• **Information provided**

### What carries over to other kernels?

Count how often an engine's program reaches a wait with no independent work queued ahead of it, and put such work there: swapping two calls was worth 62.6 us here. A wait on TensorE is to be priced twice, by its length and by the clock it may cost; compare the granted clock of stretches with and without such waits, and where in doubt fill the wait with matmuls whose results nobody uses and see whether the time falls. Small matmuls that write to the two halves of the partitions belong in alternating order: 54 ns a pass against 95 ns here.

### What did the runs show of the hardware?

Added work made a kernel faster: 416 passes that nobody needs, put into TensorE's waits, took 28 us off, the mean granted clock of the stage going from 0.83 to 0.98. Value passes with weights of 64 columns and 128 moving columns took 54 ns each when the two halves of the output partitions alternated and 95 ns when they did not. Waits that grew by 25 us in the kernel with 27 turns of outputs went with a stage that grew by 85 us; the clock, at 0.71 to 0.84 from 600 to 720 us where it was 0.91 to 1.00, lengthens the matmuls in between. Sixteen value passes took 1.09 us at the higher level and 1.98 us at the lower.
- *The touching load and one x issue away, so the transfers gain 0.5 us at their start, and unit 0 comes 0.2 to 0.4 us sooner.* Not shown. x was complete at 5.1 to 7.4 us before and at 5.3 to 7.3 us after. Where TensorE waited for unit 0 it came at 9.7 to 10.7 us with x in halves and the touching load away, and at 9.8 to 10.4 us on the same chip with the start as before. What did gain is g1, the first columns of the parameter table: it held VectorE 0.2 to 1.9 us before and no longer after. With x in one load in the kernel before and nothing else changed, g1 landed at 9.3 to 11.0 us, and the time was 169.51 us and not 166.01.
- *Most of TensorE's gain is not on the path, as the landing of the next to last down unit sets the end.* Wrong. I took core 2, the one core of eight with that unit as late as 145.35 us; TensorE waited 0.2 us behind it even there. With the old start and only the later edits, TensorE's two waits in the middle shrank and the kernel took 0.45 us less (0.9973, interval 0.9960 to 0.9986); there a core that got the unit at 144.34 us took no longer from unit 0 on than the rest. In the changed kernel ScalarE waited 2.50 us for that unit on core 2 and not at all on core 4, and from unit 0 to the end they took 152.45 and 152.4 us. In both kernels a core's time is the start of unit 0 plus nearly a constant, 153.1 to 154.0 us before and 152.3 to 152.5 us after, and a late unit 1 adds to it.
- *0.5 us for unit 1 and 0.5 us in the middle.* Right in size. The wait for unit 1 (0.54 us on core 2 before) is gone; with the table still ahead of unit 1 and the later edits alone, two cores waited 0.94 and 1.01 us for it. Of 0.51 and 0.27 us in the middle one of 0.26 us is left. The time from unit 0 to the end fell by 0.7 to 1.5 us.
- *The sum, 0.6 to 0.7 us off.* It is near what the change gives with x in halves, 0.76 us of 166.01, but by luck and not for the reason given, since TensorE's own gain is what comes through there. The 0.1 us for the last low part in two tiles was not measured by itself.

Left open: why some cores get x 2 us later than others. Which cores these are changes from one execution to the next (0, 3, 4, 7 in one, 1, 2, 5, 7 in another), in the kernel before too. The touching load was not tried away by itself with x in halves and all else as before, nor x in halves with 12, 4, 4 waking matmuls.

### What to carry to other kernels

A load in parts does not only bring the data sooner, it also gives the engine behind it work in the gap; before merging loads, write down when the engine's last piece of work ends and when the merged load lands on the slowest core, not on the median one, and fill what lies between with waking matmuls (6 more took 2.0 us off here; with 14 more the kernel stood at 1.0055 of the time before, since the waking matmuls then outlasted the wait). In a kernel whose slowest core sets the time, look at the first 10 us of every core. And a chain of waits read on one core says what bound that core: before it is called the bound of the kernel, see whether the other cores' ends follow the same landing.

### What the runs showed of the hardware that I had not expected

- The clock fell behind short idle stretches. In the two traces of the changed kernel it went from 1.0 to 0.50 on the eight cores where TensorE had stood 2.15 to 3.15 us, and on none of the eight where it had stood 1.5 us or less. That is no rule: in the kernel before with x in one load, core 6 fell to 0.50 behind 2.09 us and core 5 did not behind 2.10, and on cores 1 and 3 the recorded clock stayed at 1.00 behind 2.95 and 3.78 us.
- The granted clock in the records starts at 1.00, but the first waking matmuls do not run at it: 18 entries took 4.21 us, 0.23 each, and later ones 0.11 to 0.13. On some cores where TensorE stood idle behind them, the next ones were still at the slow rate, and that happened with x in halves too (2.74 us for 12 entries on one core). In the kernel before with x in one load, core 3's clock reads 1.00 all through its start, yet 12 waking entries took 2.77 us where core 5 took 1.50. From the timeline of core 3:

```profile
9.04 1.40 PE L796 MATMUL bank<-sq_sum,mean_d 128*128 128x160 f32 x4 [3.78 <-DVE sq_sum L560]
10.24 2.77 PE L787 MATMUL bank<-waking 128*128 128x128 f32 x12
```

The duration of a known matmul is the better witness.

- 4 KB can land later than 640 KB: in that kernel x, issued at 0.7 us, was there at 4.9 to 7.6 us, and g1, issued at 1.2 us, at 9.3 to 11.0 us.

• **Task item**
Filter the preceding entries down to the lines with "than".

• **Answer to this problem**
- *Most of TensorE's gain is not on the path, as the landing of the next to last down unit sets the end.* Wrong. I took core 2, the one core of eight with that unit as late as 145.35 us; TensorE waited 0.2 us behind it even there. With the old start and only the later edits, TensorE's two waits in the middle shrank and the kernel took 0.45 us less (0.9973, interval 0.9960 to 0.9986); there a core that got the unit at 144.34 us took no longer from unit 0 on than the rest. In the changed kernel ScalarE waited 2.50 us for that unit on core 2 and not at all on core 4, and from unit 0 to the end they took 152.45 and 152.4 us. In both kernels a core's time is the start of unit 0 plus nearly a constant, 153.1 to 154.0 us before and 152.3 to 152.5 us after, and a late unit 1 adds to it.
Left open: why some cores get x 2 us later than others. Which cores these are changes from one execution to the next (0, 3, 4, 7 in one, 1, 2, 5, 7 in another), in the kernel before too. The touching load was not tried away by itself with x in halves and all else as before, nor x in halves with 12, 4, 4 waking matmuls.
- 4 KB can land later than 640 KB: in that kernel x, issued at 0.7 us, was there at 4.9 to 7.6 us, and g1, issued at 1.2 us, at 9.3 to 11.0 us.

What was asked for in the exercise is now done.